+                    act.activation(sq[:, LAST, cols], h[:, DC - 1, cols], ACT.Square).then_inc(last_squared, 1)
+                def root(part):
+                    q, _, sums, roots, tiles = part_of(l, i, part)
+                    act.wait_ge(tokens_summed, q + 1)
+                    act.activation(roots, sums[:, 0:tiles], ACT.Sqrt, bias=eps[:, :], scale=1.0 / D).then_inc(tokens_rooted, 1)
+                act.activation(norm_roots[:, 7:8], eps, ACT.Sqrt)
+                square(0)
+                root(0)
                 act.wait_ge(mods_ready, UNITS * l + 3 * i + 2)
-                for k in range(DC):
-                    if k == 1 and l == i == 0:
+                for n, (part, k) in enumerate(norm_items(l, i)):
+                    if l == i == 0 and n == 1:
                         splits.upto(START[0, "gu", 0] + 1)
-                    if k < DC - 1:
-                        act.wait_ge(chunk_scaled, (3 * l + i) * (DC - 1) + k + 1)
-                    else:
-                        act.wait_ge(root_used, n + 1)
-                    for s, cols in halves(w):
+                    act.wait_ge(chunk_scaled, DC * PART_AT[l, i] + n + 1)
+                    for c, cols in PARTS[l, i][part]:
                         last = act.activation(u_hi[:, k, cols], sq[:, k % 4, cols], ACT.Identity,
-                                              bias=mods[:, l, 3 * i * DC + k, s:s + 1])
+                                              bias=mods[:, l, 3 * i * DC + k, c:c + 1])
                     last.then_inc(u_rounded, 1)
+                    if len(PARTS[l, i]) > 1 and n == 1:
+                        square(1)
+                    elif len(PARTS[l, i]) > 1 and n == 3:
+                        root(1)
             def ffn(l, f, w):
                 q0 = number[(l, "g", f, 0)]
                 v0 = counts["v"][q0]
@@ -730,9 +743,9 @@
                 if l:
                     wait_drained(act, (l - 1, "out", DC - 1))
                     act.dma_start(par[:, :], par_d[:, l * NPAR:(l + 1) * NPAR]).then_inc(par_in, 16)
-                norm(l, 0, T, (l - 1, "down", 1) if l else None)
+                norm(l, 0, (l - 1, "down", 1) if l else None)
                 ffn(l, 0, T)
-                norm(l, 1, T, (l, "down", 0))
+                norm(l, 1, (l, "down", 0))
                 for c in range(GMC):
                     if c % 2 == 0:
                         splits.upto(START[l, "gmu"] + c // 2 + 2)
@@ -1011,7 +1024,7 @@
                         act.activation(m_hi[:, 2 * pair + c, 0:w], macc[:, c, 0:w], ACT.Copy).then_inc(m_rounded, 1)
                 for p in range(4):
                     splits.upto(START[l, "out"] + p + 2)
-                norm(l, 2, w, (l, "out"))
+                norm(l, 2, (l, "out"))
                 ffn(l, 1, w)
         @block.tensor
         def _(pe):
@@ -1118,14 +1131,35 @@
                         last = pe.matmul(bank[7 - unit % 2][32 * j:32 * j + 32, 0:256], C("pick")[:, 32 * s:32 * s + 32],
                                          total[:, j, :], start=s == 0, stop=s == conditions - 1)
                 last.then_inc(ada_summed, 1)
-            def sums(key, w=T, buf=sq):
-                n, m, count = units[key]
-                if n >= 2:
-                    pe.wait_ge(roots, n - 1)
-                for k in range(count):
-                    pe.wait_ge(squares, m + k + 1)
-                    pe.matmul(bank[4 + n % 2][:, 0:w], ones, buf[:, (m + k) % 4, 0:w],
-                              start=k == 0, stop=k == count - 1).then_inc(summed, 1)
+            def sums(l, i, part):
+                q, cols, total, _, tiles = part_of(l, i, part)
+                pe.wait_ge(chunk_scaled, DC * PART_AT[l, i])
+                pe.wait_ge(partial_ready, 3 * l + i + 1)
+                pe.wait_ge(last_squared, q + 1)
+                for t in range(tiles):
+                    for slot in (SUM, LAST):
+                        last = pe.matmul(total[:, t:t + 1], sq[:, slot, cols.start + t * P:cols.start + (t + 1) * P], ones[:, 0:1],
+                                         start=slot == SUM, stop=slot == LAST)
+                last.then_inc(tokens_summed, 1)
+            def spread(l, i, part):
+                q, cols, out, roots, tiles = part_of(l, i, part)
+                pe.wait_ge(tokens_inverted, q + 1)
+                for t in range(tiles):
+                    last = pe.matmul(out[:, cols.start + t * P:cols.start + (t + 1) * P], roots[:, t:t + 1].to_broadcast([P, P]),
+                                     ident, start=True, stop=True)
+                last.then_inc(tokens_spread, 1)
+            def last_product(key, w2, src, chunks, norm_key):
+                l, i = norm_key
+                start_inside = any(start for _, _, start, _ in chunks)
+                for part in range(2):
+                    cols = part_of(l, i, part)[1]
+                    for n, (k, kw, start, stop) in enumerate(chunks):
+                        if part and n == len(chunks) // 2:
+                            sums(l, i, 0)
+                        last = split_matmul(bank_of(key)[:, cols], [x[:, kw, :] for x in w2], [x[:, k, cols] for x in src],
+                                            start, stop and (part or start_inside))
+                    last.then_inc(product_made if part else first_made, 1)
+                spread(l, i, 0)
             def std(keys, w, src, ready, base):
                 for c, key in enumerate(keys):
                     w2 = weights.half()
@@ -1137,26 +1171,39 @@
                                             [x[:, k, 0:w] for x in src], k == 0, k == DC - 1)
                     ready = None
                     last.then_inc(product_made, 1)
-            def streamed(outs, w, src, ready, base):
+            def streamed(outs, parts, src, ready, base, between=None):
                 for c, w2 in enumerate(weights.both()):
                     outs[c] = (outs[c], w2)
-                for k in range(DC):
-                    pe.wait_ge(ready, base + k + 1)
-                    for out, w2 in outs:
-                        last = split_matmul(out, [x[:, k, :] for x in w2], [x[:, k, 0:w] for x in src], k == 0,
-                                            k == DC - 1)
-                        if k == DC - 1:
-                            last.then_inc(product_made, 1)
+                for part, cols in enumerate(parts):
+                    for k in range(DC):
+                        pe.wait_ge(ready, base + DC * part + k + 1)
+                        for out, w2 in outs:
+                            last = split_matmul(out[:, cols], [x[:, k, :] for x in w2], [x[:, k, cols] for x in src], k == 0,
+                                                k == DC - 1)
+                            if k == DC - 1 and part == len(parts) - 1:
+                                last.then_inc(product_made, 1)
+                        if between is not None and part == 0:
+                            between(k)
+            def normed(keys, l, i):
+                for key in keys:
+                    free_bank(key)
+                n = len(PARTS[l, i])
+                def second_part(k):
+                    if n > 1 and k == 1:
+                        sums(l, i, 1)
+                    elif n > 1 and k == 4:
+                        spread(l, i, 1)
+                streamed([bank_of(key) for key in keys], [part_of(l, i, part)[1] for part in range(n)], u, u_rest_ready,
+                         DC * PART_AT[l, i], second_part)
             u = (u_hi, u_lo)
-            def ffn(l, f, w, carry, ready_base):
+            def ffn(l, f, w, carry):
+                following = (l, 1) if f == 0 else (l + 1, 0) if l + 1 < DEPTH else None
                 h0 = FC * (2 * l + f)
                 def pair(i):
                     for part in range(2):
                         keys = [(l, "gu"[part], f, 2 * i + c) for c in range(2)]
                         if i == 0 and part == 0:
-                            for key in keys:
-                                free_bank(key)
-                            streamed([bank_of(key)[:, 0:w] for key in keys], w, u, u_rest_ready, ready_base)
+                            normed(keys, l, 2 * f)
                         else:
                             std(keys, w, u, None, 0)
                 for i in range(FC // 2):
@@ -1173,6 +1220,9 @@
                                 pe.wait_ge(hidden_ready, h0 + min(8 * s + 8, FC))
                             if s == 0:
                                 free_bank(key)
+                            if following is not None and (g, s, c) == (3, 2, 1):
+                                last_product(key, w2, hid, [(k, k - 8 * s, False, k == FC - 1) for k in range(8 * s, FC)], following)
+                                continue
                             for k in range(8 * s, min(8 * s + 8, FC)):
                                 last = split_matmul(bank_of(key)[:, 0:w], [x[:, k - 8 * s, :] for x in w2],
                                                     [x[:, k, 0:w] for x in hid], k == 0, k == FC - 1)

________

◆ YOUR OBJECTIVE: Where the listing above has a line with "pe.matmul(total[:, t:t +", start there, and output every line exactly through the line with "if part and", which is also included.

◆ FINAL ANSWER:
+                        last = pe.matmul(total[:, t:t + 1], sq[:, slot, cols.start + t * P:cols.start + (t + 1) * P], ones[:, 0:1],
+                                         start=slot == SUM, stop=slot == LAST)
+                last.then_inc(tokens_summed, 1)
+            def spread(l, i, part):
+                q, cols, out, roots, tiles = part_of(l, i, part)
+                pe.wait_ge(tokens_inverted, q + 1)
+                for t in range(tiles):
+                    last = pe.matmul(out[:, cols.start + t * P:cols.start + (t + 1) * P], roots[:, t:t + 1].to_broadcast([P, P]),
+                                     ident, start=True, stop=True)
+                last.then_inc(tokens_spread, 1)
+            def last_product(key, w2, src, chunks, norm_key):
+                l, i = norm_key
+                start_inside = any(start for _, _, start, _ in chunks)
+                for part in range(2):
+                    cols = part_of(l, i, part)[1]
+                    for n, (k, kw, start, stop) in enumerate(chunks):
+                        if part and n == len(chunks) // 2:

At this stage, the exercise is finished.